=== Section Start ===
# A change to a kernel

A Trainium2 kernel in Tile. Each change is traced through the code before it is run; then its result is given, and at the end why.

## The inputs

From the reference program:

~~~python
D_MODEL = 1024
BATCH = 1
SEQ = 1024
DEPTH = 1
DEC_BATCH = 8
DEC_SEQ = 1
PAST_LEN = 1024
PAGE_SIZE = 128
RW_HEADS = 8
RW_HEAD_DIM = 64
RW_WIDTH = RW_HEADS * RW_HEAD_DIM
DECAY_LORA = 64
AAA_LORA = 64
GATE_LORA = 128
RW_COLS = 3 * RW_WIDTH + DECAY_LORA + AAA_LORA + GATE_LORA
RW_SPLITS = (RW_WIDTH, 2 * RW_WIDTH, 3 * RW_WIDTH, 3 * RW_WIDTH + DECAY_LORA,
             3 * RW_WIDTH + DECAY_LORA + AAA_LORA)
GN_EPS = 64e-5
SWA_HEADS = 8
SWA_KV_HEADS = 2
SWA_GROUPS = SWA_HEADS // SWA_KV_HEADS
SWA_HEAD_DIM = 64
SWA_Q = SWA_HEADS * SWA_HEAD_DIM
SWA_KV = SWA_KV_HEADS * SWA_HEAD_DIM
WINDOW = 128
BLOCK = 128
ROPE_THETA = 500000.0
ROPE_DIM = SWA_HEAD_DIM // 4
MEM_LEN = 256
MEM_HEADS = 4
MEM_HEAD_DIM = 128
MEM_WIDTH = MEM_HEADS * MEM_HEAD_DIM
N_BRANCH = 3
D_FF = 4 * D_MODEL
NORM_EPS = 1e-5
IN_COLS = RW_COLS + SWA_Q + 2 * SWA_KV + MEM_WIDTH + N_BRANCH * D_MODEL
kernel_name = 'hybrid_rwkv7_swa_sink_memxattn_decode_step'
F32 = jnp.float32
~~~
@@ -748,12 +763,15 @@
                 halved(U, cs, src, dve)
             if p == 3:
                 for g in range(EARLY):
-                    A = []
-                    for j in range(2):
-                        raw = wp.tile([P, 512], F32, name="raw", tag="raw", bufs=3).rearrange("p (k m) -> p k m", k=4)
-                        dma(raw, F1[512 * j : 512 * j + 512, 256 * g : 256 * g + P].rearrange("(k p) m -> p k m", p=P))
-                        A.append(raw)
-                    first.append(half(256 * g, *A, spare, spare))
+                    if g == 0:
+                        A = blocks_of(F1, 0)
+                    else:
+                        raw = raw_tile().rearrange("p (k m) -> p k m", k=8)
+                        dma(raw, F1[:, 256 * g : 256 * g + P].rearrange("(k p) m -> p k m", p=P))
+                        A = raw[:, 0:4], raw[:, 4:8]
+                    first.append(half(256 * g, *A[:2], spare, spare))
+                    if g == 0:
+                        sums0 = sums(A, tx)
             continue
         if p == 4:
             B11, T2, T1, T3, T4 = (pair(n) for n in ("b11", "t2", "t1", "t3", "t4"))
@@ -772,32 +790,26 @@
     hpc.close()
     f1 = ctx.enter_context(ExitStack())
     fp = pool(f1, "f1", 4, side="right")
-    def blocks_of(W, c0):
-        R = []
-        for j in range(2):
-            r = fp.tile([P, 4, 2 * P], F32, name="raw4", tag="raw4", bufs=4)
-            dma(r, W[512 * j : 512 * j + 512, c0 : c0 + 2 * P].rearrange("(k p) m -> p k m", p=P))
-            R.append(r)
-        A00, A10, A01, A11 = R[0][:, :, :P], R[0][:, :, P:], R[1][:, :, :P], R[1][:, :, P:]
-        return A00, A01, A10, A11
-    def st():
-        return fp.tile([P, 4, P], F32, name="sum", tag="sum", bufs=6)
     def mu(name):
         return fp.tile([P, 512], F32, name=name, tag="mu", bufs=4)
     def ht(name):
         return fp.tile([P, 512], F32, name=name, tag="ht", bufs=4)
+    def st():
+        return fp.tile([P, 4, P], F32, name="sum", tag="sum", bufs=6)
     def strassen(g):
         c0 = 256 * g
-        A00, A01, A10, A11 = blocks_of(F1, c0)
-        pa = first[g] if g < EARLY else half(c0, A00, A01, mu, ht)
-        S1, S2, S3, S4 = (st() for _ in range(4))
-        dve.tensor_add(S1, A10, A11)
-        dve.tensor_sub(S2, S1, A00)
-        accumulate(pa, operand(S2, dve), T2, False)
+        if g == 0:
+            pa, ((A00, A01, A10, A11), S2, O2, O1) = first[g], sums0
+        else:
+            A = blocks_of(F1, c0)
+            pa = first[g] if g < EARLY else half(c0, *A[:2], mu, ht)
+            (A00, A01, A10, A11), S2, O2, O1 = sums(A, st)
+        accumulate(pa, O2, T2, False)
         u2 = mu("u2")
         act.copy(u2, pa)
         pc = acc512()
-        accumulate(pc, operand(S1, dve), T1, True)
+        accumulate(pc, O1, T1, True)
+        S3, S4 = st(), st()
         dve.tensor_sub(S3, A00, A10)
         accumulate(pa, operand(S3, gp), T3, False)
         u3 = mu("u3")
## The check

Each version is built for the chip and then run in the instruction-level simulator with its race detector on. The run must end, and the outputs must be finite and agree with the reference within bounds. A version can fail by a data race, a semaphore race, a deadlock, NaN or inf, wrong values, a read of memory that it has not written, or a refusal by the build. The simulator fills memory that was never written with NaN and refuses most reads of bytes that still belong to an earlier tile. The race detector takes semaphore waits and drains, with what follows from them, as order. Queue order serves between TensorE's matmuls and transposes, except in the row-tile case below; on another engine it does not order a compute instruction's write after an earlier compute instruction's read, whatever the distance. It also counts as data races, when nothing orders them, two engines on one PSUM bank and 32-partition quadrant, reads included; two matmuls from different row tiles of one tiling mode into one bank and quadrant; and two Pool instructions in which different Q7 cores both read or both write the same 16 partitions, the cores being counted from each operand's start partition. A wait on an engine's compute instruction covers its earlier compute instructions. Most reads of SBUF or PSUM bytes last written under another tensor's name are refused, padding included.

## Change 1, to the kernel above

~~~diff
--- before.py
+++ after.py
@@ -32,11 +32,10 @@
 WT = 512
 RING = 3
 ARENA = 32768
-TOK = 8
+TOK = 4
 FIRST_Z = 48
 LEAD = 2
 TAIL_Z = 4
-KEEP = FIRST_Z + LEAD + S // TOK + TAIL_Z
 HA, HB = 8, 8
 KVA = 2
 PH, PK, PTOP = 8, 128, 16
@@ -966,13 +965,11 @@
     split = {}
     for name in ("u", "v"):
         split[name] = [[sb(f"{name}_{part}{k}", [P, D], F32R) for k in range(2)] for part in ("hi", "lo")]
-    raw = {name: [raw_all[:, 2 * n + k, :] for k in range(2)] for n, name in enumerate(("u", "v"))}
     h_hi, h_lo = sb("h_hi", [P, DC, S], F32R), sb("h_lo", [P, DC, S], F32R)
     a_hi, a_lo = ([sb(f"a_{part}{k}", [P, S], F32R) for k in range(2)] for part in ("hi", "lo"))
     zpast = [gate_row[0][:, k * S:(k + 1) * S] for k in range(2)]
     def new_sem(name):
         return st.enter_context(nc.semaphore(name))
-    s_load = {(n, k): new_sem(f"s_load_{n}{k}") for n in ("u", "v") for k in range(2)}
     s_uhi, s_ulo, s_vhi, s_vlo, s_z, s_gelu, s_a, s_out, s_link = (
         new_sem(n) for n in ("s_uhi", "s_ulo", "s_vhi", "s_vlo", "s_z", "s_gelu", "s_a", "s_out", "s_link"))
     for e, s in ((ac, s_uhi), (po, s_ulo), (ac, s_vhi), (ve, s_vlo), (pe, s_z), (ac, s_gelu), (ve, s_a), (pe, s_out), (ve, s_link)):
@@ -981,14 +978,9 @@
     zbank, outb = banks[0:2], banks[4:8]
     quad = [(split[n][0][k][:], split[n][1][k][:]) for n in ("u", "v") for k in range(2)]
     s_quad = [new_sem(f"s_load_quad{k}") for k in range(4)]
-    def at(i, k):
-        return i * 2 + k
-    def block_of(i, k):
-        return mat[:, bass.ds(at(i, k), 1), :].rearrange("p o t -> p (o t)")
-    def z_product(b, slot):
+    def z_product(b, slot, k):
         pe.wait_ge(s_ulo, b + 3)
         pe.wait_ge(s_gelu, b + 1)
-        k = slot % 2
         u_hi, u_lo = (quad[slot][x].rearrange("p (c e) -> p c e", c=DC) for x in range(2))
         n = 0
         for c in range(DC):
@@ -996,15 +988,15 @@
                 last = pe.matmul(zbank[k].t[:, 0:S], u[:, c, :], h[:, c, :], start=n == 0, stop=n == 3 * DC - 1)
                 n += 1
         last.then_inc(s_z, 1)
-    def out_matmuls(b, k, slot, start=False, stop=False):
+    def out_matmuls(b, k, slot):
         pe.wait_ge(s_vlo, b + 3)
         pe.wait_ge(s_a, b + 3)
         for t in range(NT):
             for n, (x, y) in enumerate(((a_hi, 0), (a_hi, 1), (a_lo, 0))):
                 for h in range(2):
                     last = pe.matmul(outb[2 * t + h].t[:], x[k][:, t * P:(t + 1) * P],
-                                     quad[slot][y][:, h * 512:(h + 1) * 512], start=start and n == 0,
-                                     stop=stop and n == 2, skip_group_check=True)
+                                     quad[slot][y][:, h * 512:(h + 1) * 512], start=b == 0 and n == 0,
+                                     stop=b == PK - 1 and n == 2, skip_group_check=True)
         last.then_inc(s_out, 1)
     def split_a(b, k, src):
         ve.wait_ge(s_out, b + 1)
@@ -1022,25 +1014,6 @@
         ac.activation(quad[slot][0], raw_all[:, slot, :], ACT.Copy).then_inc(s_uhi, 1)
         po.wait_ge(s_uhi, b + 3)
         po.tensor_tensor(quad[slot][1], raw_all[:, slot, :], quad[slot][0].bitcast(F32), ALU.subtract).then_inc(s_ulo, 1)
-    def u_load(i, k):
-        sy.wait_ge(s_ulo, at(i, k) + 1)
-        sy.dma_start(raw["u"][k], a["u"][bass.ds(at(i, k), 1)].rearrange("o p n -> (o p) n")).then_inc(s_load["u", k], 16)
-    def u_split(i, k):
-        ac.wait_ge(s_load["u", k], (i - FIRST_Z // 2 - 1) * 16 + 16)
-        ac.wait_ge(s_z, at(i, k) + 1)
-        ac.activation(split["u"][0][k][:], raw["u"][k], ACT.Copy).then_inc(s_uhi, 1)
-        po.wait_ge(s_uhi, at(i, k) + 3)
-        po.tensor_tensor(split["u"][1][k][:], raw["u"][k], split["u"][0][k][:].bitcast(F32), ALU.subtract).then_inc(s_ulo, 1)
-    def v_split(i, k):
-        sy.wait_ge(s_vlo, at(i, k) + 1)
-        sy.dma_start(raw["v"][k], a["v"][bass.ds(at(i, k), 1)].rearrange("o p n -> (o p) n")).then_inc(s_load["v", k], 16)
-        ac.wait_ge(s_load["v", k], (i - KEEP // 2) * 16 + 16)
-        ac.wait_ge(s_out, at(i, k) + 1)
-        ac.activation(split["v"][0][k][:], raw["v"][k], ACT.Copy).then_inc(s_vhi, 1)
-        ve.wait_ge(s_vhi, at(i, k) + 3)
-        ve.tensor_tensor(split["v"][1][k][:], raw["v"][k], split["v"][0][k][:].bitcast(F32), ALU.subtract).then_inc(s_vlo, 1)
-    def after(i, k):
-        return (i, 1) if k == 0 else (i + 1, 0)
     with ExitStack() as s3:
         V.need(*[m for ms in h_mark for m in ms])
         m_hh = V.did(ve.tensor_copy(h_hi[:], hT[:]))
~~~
=== Section End ===
Transcribe the lines above between the line holding "D_MODEL = 1024" and the line holding "RW_COLS = 3", inclusive, exactly as they stand and with nothing added.

TASK RESULT:
D_MODEL = 1024
BATCH = 1
SEQ = 1024
DEPTH = 1
DEC_BATCH = 8
DEC_SEQ = 1
PAST_LEN = 1024
PAGE_SIZE = 128
RW_HEADS = 8
RW_HEAD_DIM = 64
RW_WIDTH = RW_HEADS * RW_HEAD_DIM
DECAY_LORA = 64
AAA_LORA = 64
GATE_LORA = 128
RW_COLS = 3 * RW_WIDTH + DECAY_LORA + AAA_LORA + GATE_LORA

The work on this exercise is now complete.